WHAT YOU ARE ASKED TO DO: Wherever "consts" turns up in the entries, copy out the line that holds it.

PROVIDED RECORDS:

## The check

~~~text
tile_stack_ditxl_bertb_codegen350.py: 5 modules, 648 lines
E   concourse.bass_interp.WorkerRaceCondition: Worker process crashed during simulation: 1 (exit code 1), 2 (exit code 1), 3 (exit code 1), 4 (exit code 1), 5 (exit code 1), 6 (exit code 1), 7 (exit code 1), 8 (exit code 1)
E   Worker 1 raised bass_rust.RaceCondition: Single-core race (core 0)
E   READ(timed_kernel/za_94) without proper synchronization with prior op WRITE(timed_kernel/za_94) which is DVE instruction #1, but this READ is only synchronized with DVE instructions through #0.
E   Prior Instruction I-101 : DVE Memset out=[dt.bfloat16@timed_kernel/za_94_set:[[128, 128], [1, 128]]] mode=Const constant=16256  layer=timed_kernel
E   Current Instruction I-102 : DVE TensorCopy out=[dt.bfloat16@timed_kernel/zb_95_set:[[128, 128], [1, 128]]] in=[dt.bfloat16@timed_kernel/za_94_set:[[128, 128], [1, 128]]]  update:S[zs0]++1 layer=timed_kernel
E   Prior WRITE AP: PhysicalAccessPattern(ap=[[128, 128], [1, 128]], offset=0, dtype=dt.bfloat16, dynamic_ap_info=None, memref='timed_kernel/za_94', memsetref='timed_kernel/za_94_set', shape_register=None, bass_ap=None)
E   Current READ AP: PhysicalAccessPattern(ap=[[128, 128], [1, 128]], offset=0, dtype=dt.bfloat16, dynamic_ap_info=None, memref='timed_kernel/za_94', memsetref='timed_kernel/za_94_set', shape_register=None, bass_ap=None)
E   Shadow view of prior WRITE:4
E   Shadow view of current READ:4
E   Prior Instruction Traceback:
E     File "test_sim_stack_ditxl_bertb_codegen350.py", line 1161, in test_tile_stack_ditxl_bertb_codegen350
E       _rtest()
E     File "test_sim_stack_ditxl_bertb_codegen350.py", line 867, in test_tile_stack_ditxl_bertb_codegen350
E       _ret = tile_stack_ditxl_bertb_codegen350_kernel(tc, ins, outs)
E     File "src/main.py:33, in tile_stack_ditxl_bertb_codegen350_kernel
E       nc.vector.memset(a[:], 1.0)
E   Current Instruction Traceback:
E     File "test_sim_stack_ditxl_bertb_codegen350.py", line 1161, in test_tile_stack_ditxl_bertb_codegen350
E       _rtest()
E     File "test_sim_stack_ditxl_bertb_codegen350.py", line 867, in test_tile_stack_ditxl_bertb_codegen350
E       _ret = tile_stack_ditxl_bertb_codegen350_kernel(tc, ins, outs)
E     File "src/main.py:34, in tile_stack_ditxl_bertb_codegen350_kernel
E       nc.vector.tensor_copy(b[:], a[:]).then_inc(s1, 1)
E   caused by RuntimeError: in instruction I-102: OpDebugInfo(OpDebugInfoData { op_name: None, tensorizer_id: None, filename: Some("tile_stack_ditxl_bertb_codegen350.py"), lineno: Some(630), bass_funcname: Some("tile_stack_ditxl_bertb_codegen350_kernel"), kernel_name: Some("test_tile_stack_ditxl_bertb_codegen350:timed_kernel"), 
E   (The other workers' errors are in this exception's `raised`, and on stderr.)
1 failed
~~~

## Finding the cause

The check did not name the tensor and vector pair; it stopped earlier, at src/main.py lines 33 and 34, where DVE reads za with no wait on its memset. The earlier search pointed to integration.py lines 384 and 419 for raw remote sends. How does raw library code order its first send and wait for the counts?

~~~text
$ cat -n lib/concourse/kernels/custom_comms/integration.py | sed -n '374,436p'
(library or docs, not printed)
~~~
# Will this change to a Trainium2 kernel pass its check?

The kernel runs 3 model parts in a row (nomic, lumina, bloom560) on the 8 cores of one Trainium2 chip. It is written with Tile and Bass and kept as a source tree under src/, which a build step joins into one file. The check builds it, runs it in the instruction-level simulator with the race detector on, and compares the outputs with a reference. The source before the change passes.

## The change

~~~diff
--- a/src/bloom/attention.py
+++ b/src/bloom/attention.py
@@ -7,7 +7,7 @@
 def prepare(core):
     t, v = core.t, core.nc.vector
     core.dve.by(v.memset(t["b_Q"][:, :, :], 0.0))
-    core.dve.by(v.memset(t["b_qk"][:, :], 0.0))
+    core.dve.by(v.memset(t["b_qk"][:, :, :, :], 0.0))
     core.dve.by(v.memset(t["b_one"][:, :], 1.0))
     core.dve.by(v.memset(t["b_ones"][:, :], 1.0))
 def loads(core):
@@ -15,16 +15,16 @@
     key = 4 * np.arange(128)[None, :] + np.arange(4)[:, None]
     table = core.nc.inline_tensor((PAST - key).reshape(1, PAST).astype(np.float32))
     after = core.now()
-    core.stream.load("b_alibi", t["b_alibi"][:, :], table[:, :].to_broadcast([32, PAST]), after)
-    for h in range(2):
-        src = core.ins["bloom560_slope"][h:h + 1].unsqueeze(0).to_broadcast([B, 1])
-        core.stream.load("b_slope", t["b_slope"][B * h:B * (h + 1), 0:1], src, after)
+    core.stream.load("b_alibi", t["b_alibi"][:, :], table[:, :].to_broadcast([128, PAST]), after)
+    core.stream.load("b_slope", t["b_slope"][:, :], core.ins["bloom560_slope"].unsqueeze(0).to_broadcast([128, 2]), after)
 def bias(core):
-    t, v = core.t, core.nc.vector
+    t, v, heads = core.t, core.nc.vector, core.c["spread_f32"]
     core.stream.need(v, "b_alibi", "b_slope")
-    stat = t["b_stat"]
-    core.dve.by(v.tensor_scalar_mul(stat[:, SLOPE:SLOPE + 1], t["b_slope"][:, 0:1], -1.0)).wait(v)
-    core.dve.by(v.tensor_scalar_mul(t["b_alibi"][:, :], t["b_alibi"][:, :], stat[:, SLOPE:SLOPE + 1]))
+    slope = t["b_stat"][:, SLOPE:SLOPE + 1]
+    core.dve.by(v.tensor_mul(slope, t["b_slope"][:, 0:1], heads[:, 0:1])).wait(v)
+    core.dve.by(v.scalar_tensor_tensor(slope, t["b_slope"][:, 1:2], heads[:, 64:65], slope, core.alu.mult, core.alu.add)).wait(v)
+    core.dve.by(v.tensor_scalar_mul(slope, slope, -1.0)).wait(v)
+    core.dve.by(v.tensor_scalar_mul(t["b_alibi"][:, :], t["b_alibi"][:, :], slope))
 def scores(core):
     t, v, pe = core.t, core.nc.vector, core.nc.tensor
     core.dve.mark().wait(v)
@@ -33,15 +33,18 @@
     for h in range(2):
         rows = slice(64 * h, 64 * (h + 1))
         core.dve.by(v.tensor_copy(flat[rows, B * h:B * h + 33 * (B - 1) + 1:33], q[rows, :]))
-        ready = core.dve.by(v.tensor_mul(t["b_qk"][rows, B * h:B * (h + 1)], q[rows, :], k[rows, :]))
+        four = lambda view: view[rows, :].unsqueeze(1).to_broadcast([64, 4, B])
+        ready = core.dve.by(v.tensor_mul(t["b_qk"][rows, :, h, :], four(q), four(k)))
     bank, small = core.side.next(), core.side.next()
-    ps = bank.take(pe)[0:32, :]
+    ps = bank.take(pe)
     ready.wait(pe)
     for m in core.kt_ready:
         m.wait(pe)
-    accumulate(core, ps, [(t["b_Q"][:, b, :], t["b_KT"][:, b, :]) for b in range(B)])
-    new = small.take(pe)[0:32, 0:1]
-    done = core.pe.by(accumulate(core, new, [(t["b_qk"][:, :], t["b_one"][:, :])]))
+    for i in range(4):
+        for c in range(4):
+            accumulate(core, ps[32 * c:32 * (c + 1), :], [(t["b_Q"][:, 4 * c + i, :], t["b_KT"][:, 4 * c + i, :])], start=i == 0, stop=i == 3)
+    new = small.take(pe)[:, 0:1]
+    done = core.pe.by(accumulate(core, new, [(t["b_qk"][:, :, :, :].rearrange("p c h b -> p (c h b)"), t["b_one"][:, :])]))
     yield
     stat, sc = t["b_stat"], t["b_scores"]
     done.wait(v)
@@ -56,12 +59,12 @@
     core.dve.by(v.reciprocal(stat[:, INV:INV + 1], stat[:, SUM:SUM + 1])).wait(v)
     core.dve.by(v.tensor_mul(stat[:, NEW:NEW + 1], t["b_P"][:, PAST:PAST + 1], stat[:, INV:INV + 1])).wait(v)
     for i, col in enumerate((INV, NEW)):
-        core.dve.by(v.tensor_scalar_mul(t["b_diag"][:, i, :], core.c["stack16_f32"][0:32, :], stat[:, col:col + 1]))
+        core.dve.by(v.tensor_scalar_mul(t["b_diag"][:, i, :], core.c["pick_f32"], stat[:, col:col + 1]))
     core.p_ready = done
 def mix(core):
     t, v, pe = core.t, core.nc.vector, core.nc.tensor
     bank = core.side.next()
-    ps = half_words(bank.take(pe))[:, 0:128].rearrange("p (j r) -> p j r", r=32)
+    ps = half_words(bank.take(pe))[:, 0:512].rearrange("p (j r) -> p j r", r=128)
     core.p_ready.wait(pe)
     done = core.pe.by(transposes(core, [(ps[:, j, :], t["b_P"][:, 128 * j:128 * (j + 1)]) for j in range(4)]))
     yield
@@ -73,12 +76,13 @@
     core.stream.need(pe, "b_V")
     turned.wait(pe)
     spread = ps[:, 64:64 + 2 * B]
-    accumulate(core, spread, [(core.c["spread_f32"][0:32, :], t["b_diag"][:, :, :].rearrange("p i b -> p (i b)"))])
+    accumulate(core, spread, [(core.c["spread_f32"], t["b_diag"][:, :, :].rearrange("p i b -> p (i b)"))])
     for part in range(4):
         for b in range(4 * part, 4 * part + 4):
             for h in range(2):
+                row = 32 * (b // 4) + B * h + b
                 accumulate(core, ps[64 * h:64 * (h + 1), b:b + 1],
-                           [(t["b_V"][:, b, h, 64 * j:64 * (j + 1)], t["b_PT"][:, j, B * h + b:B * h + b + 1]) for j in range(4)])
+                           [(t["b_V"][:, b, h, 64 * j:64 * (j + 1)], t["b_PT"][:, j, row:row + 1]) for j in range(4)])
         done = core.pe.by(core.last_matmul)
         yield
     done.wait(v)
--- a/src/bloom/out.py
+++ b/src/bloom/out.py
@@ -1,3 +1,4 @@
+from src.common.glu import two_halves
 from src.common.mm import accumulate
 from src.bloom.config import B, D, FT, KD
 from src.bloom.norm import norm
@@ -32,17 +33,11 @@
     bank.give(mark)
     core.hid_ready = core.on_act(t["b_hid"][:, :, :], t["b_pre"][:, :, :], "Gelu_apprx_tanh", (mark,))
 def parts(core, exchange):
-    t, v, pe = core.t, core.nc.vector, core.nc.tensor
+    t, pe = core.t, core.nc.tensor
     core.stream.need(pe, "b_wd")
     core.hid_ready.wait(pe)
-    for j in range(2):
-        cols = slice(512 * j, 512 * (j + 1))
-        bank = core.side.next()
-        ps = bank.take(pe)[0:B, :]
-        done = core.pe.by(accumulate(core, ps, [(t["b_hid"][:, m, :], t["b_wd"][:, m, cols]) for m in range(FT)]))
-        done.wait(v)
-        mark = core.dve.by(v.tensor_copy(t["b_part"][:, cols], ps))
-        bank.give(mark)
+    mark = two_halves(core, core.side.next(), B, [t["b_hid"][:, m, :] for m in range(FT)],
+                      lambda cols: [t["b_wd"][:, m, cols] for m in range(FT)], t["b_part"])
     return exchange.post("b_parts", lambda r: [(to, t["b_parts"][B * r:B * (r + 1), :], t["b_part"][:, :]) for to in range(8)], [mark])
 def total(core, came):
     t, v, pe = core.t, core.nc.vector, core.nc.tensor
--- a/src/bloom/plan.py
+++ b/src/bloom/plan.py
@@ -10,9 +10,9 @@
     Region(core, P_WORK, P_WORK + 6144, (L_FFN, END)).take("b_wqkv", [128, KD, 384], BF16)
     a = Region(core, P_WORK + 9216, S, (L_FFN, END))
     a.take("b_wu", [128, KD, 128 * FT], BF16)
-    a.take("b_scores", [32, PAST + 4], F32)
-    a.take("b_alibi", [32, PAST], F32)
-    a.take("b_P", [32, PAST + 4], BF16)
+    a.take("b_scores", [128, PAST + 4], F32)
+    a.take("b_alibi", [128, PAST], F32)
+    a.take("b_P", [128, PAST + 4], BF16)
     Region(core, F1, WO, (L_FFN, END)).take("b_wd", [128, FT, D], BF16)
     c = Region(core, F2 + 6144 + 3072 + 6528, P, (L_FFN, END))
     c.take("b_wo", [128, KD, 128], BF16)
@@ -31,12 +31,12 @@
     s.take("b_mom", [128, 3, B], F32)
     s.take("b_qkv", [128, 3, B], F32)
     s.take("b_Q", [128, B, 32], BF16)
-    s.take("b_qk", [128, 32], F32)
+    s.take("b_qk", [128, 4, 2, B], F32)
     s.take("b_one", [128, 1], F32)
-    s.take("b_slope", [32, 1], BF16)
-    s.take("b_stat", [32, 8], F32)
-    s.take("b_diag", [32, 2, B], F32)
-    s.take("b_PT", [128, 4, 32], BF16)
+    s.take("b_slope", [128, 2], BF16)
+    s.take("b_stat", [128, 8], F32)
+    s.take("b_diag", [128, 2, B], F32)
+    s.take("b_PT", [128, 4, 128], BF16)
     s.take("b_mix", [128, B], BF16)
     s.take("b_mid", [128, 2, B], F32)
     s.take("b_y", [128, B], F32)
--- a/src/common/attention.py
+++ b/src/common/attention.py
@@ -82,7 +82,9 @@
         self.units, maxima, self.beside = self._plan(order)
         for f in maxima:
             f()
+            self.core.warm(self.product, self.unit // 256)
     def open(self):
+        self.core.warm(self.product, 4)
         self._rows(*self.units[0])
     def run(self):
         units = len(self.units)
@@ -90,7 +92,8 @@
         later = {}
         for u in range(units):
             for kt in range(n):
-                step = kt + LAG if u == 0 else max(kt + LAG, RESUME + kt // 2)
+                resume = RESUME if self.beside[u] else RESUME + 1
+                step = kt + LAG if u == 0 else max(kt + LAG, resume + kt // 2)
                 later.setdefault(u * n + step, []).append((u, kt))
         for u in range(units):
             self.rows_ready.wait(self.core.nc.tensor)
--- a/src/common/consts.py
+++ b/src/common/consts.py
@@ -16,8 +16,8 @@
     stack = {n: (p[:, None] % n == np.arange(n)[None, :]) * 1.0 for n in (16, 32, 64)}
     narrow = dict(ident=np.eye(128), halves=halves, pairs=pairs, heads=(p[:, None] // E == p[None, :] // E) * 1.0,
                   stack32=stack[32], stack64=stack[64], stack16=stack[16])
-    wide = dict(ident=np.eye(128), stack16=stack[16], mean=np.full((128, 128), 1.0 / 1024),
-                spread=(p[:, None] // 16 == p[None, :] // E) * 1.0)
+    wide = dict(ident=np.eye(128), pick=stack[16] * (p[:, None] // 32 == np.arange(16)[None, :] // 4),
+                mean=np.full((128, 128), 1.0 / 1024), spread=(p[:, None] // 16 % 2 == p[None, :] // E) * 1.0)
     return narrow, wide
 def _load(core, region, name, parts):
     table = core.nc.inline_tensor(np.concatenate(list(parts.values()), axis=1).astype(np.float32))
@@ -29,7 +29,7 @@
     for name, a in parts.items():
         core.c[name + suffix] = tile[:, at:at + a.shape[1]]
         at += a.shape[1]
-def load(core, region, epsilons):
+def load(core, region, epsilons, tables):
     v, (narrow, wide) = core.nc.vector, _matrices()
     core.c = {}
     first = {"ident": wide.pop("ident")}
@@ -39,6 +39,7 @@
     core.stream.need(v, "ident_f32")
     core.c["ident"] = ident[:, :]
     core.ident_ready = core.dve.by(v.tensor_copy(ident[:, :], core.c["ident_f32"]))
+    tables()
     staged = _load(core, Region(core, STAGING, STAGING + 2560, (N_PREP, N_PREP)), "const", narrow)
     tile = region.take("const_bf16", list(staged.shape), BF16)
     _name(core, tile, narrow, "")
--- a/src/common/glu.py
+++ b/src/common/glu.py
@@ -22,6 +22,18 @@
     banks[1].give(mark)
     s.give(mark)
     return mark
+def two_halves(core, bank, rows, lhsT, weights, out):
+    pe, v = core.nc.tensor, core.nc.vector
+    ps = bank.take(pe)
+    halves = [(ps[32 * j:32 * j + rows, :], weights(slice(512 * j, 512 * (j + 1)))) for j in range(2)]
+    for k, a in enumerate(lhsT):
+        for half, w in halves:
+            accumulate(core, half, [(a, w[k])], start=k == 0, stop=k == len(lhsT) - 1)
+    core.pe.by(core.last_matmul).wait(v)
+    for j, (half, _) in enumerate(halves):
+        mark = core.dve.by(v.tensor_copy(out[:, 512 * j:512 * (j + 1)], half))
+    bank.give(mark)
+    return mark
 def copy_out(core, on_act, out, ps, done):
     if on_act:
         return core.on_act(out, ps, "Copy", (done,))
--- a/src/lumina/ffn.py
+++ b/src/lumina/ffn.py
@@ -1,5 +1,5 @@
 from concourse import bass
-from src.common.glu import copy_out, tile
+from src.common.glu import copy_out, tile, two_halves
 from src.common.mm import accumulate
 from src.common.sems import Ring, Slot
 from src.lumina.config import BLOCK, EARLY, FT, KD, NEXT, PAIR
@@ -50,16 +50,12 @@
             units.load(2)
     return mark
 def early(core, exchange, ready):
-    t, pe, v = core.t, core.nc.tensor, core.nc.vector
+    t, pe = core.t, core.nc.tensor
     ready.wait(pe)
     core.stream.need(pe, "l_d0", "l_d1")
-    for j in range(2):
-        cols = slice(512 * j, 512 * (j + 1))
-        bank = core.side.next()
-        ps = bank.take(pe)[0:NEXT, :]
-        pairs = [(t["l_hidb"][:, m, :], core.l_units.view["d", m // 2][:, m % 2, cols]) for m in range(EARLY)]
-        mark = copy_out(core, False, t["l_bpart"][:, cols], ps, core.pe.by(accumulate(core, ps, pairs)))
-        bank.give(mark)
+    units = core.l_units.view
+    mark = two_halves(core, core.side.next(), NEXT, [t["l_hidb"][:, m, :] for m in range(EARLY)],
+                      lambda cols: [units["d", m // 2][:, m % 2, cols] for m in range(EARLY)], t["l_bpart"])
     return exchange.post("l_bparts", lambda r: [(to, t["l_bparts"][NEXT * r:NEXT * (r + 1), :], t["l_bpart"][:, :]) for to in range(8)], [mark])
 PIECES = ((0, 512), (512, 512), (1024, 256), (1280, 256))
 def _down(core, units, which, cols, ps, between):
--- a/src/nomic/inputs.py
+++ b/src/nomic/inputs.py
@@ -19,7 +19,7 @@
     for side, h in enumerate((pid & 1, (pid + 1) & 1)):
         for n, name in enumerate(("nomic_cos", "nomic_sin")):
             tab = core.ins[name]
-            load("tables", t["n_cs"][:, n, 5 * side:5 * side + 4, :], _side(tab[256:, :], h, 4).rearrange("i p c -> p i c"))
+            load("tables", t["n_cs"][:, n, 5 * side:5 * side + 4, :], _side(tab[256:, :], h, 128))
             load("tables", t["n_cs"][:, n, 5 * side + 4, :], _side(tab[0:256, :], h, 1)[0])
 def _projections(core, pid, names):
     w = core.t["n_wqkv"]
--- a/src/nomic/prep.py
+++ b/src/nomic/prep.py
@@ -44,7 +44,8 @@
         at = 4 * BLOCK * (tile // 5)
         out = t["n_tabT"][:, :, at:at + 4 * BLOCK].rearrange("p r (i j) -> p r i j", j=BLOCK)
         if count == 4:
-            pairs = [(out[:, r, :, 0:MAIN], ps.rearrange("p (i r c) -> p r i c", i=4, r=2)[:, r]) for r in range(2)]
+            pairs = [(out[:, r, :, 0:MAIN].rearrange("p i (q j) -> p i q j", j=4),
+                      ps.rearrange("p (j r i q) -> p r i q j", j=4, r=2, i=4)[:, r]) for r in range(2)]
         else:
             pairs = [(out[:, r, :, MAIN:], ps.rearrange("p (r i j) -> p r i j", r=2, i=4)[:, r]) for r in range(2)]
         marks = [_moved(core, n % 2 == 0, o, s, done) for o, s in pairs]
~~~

EXERCISE ANSWER:
--- a/src/common/consts.py
+++ b/src/common/consts.py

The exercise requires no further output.